Task goal
Before anything else, copy every record below exactly as it stands.
******************************
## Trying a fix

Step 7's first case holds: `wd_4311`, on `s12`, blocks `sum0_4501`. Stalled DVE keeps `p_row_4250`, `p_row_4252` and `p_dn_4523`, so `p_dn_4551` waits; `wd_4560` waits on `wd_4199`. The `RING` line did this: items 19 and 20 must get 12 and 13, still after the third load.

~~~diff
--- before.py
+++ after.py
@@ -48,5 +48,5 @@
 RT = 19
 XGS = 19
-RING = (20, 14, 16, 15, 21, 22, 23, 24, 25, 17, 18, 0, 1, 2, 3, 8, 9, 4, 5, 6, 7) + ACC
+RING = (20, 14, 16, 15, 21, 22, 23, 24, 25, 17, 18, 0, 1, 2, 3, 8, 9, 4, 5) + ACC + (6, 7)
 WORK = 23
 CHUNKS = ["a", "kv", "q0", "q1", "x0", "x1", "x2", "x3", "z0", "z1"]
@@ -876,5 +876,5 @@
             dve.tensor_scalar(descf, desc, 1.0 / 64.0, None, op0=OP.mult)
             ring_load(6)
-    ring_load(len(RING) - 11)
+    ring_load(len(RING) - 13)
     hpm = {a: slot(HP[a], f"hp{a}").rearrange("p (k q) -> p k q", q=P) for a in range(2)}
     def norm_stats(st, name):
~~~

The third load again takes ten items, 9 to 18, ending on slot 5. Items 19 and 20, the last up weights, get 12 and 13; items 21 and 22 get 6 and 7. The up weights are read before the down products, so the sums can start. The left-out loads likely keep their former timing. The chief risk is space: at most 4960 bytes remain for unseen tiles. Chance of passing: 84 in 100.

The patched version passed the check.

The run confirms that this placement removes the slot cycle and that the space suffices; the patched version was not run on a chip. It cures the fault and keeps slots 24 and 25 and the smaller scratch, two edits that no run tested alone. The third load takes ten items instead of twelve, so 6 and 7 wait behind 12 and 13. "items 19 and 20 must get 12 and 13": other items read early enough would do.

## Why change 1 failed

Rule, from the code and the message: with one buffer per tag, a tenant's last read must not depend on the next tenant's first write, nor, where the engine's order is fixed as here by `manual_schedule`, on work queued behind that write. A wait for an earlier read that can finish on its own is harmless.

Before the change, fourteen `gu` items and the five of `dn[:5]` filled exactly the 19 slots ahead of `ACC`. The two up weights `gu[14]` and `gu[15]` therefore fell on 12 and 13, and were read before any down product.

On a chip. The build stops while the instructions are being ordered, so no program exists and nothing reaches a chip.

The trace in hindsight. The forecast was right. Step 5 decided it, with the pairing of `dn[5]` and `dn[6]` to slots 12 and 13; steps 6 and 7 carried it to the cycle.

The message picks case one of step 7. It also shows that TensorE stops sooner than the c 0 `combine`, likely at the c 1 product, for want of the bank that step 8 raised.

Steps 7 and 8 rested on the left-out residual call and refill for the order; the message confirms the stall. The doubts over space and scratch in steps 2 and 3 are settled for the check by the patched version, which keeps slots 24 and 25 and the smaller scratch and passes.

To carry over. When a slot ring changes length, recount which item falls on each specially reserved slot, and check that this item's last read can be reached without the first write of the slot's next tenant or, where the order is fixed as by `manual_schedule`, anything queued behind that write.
******************************
Final answer
## Trying a fix

Step 7's first case holds: `wd_4311`, on `s12`, blocks `sum0_4501`. Stalled DVE keeps `p_row_4250`, `p_row_4252` and `p_dn_4523`, so `p_dn_4551` waits; `wd_4560` waits on `wd_4199`. The `RING` line did this: items 19 and 20 must get 12 and 13, still after the third load.

~~~diff
--- before.py
+++ after.py
@@ -48,5 +48,5 @@
 RT = 19
 XGS = 19
-RING = (20, 14, 16, 15, 21, 22, 23, 24, 25, 17, 18, 0, 1, 2, 3, 8, 9, 4, 5, 6, 7) + ACC
+RING = (20, 14, 16, 15, 21, 22, 23, 24, 25, 17, 18, 0, 1, 2, 3, 8, 9, 4, 5) + ACC + (6, 7)
 WORK = 23
 CHUNKS = ["a", "kv", "q0", "q1", "x0", "x1", "x2", "x3", "z0", "z1"]
@@ -876,5 +876,5 @@
             dve.tensor_scalar(descf, desc, 1.0 / 64.0, None, op0=OP.mult)
             ring_load(6)
-    ring_load(len(RING) - 11)
+    ring_load(len(RING) - 13)
     hpm = {a: slot(HP[a], f"hp{a}").rearrange("p (k q) -> p k q", q=P) for a in range(2)}
     def norm_stats(st, name):
~~~

The third load again takes ten items, 9 to 18, ending on slot 5. Items 19 and 20, the last up weights, get 12 and 13; items 21 and 22 get 6 and 7. The up weights are read before the down products, so the sums can start. The left-out loads likely keep their former timing. The chief risk is space: at most 4960 bytes remain for unseen tiles. Chance of passing: 84 in 100.

The patched version passed the check.

The run confirms that this placement removes the slot cycle and that the space suffices; the patched version was not run on a chip. It cures the fault and keeps slots 24 and 25 and the smaller scratch, two edits that no run tested alone. The third load takes ten items instead of twelve, so 6 and 7 wait behind 12 and 13. "items 19 and 20 must get 12 and 13": other items read early enough would do.

## Why change 1 failed

Rule, from the code and the message: with one buffer per tag, a tenant's last read must not depend on the next tenant's first write, nor, where the engine's order is fixed as here by `manual_schedule`, on work queued behind that write. A wait for an earlier read that can finish on its own is harmless.

Before the change, fourteen `gu` items and the five of `dn[:5]` filled exactly the 19 slots ahead of `ACC`. The two up weights `gu[14]` and `gu[15]` therefore fell on 12 and 13, and were read before any down product.

On a chip. The build stops while the instructions are being ordered, so no program exists and nothing reaches a chip.

The trace in hindsight. The forecast was right. Step 5 decided it, with the pairing of `dn[5]` and `dn[6]` to slots 12 and 13; steps 6 and 7 carried it to the cycle.

The message picks case one of step 7. It also shows that TensorE stops sooner than the c 0 `combine`, likely at the c 1 product, for want of the bank that step 8 raised.

Steps 7 and 8 rested on the left-out residual call and refill for the order; the message confirms the stall. The doubts over space and scratch in steps 2 and 3 are settled for the check by the patched version, which keeps slots 24 and 25 and the smaller scratch and passes.

To carry over. When a slot ring changes length, recount which item falls on each specially reserved slot, and check that this item's last read can be reached without the first write of the slot's next tenant or, where the order is fixed as by `manual_schedule`, anything queued behind that write.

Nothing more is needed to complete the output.